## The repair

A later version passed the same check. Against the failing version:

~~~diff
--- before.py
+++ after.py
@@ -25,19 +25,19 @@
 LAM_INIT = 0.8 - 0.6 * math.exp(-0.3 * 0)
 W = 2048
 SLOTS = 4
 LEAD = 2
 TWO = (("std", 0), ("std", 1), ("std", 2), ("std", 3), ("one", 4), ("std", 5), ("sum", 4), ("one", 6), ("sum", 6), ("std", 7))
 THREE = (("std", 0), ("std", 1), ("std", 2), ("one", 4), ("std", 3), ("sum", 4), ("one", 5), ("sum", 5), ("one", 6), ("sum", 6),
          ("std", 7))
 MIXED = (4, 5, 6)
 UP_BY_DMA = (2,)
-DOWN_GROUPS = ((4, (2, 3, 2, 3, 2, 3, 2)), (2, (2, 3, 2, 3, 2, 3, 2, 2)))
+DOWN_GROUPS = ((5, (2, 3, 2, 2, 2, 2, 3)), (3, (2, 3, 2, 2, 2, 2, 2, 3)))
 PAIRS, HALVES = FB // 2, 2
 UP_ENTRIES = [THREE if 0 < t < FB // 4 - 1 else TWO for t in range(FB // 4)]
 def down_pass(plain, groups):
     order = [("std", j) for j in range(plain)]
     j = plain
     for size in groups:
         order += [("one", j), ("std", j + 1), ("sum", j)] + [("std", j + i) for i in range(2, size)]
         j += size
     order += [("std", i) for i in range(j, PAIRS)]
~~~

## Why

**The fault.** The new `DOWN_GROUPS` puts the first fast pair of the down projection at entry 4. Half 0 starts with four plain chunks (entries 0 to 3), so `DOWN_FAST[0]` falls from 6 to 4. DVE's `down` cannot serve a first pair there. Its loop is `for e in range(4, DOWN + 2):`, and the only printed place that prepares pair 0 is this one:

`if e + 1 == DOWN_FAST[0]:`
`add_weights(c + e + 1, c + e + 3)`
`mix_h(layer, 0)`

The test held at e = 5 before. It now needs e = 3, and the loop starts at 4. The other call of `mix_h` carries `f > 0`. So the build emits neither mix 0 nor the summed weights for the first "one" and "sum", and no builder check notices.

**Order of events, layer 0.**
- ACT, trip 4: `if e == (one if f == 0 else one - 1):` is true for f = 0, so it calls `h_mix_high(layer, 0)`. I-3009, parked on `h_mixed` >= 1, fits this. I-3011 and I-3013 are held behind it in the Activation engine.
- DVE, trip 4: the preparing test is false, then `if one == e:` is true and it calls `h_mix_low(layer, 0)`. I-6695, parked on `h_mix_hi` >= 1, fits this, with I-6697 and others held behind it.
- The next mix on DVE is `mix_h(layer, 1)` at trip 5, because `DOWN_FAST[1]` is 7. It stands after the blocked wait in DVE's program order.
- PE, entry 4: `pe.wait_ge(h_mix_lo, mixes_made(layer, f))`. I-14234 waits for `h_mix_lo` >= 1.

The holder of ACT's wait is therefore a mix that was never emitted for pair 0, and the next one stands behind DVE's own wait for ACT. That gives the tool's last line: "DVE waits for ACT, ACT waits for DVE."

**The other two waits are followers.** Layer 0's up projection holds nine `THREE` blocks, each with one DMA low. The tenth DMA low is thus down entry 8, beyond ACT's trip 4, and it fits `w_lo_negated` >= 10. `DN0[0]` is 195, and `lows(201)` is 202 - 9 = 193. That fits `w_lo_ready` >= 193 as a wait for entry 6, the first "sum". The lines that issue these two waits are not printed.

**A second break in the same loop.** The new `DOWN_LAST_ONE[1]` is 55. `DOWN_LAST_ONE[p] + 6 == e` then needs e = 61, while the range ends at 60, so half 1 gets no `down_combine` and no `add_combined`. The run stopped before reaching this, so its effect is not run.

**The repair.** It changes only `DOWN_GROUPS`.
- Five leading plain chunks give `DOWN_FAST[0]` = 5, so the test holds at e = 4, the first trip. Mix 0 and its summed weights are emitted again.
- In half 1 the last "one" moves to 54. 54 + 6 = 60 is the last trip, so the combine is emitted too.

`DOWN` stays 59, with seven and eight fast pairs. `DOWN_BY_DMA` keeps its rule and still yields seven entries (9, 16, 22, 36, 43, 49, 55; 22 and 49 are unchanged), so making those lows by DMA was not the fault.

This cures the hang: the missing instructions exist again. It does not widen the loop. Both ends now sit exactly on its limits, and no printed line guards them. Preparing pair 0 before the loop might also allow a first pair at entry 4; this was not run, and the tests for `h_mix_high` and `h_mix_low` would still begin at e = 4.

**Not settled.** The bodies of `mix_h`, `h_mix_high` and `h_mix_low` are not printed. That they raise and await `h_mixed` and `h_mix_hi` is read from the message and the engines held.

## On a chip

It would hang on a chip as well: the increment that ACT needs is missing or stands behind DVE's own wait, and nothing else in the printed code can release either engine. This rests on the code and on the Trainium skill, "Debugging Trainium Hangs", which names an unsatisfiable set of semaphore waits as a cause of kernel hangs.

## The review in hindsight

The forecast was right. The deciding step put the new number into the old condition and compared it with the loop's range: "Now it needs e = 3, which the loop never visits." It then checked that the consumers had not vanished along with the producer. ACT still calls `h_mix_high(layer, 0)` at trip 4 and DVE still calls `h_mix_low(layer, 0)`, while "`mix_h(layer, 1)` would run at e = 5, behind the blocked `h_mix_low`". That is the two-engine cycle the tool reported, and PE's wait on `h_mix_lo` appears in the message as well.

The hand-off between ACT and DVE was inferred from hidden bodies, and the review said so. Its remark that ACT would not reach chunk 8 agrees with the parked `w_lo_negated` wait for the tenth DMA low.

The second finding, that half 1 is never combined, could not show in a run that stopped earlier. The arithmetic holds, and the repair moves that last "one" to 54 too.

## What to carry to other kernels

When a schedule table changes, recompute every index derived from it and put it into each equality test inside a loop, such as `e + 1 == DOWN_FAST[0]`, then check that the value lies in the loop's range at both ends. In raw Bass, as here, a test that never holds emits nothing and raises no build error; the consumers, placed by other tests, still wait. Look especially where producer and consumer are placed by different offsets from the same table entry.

**Exercise objective**.
Print each line of the data exactly as it was written.

**Exercise solution**.
## The repair

A later version passed the same check. Against the failing version:

~~~diff
--- before.py
+++ after.py
@@ -25,19 +25,19 @@
 LAM_INIT = 0.8 - 0.6 * math.exp(-0.3 * 0)
 W = 2048
 SLOTS = 4
 LEAD = 2
 TWO = (("std", 0), ("std", 1), ("std", 2), ("std", 3), ("one", 4), ("std", 5), ("sum", 4), ("one", 6), ("sum", 6), ("std", 7))
 THREE = (("std", 0), ("std", 1), ("std", 2), ("one", 4), ("std", 3), ("sum", 4), ("one", 5), ("sum", 5), ("one", 6), ("sum", 6),
          ("std", 7))
 MIXED = (4, 5, 6)
 UP_BY_DMA = (2,)
-DOWN_GROUPS = ((4, (2, 3, 2, 3, 2, 3, 2)), (2, (2, 3, 2, 3, 2, 3, 2, 2)))
+DOWN_GROUPS = ((5, (2, 3, 2, 2, 2, 2, 3)), (3, (2, 3, 2, 2, 2, 2, 2, 3)))
 PAIRS, HALVES = FB // 2, 2
 UP_ENTRIES = [THREE if 0 < t < FB // 4 - 1 else TWO for t in range(FB // 4)]
 def down_pass(plain, groups):
     order = [("std", j) for j in range(plain)]
     j = plain
     for size in groups:
         order += [("one", j), ("std", j + 1), ("sum", j)] + [("std", j + i) for i in range(2, size)]
         j += size
     order += [("std", i) for i in range(j, PAIRS)]
~~~

## Why

**The fault.** The new `DOWN_GROUPS` puts the first fast pair of the down projection at entry 4. Half 0 starts with four plain chunks (entries 0 to 3), so `DOWN_FAST[0]` falls from 6 to 4. DVE's `down` cannot serve a first pair there. Its loop is `for e in range(4, DOWN + 2):`, and the only printed place that prepares pair 0 is this one:

`if e + 1 == DOWN_FAST[0]:`
`add_weights(c + e + 1, c + e + 3)`
`mix_h(layer, 0)`

The test held at e = 5 before. It now needs e = 3, and the loop starts at 4. The other call of `mix_h` carries `f > 0`. So the build emits neither mix 0 nor the summed weights for the first "one" and "sum", and no builder check notices.

**Order of events, layer 0.**
- ACT, trip 4: `if e == (one if f == 0 else one - 1):` is true for f = 0, so it calls `h_mix_high(layer, 0)`. I-3009, parked on `h_mixed` >= 1, fits this. I-3011 and I-3013 are held behind it in the Activation engine.
- DVE, trip 4: the preparing test is false, then `if one == e:` is true and it calls `h_mix_low(layer, 0)`. I-6695, parked on `h_mix_hi` >= 1, fits this, with I-6697 and others held behind it.
- The next mix on DVE is `mix_h(layer, 1)` at trip 5, because `DOWN_FAST[1]` is 7. It stands after the blocked wait in DVE's program order.
- PE, entry 4: `pe.wait_ge(h_mix_lo, mixes_made(layer, f))`. I-14234 waits for `h_mix_lo` >= 1.

The holder of ACT's wait is therefore a mix that was never emitted for pair 0, and the next one stands behind DVE's own wait for ACT. That gives the tool's last line: "DVE waits for ACT, ACT waits for DVE."

**The other two waits are followers.** Layer 0's up projection holds nine `THREE` blocks, each with one DMA low. The tenth DMA low is thus down entry 8, beyond ACT's trip 4, and it fits `w_lo_negated` >= 10. `DN0[0]` is 195, and `lows(201)` is 202 - 9 = 193. That fits `w_lo_ready` >= 193 as a wait for entry 6, the first "sum". The lines that issue these two waits are not printed.

**A second break in the same loop.** The new `DOWN_LAST_ONE[1]` is 55. `DOWN_LAST_ONE[p] + 6 == e` then needs e = 61, while the range ends at 60, so half 1 gets no `down_combine` and no `add_combined`. The run stopped before reaching this, so its effect is not run.

**The repair.** It changes only `DOWN_GROUPS`.
- Five leading plain chunks give `DOWN_FAST[0]` = 5, so the test holds at e = 4, the first trip. Mix 0 and its summed weights are emitted again.
- In half 1 the last "one" moves to 54. 54 + 6 = 60 is the last trip, so the combine is emitted too.

`DOWN` stays 59, with seven and eight fast pairs. `DOWN_BY_DMA` keeps its rule and still yields seven entries (9, 16, 22, 36, 43, 49, 55; 22 and 49 are unchanged), so making those lows by DMA was not the fault.

This cures the hang: the missing instructions exist again. It does not widen the loop. Both ends now sit exactly on its limits, and no printed line guards them. Preparing pair 0 before the loop might also allow a first pair at entry 4; this was not run, and the tests for `h_mix_high` and `h_mix_low` would still begin at e = 4.

**Not settled.** The bodies of `mix_h`, `h_mix_high` and `h_mix_low` are not printed. That they raise and await `h_mixed` and `h_mix_hi` is read from the message and the engines held.

## On a chip

It would hang on a chip as well: the increment that ACT needs is missing or stands behind DVE's own wait, and nothing else in the printed code can release either engine. This rests on the code and on the Trainium skill, "Debugging Trainium Hangs", which names an unsatisfiable set of semaphore waits as a cause of kernel hangs.

## The review in hindsight

The forecast was right. The deciding step put the new number into the old condition and compared it with the loop's range: "Now it needs e = 3, which the loop never visits." It then checked that the consumers had not vanished along with the producer. ACT still calls `h_mix_high(layer, 0)` at trip 4 and DVE still calls `h_mix_low(layer, 0)`, while "`mix_h(layer, 1)` would run at e = 5, behind the blocked `h_mix_low`". That is the two-engine cycle the tool reported, and PE's wait on `h_mix_lo` appears in the message as well.

The hand-off between ACT and DVE was inferred from hidden bodies, and the review said so. Its remark that ACT would not reach chunk 8 agrees with the parked `w_lo_negated` wait for the tenth DMA low.

The second finding, that half 1 is never combined, could not show in a run that stopped earlier. The arithmetic holds, and the repair moves that last "one" to 54 too.

## What to carry to other kernels

When a schedule table changes, recompute every index derived from it and put it into each equality test inside a loop, such as `e + 1 == DOWN_FAST[0]`, then check that the value lies in the loop's range at both ends. In raw Bass, as here, a test that never holds emits nothing and raises no build error; the consumers, placed by other tests, still wait. Look especially where producer and consumer are placed by different offsets from the same table entry.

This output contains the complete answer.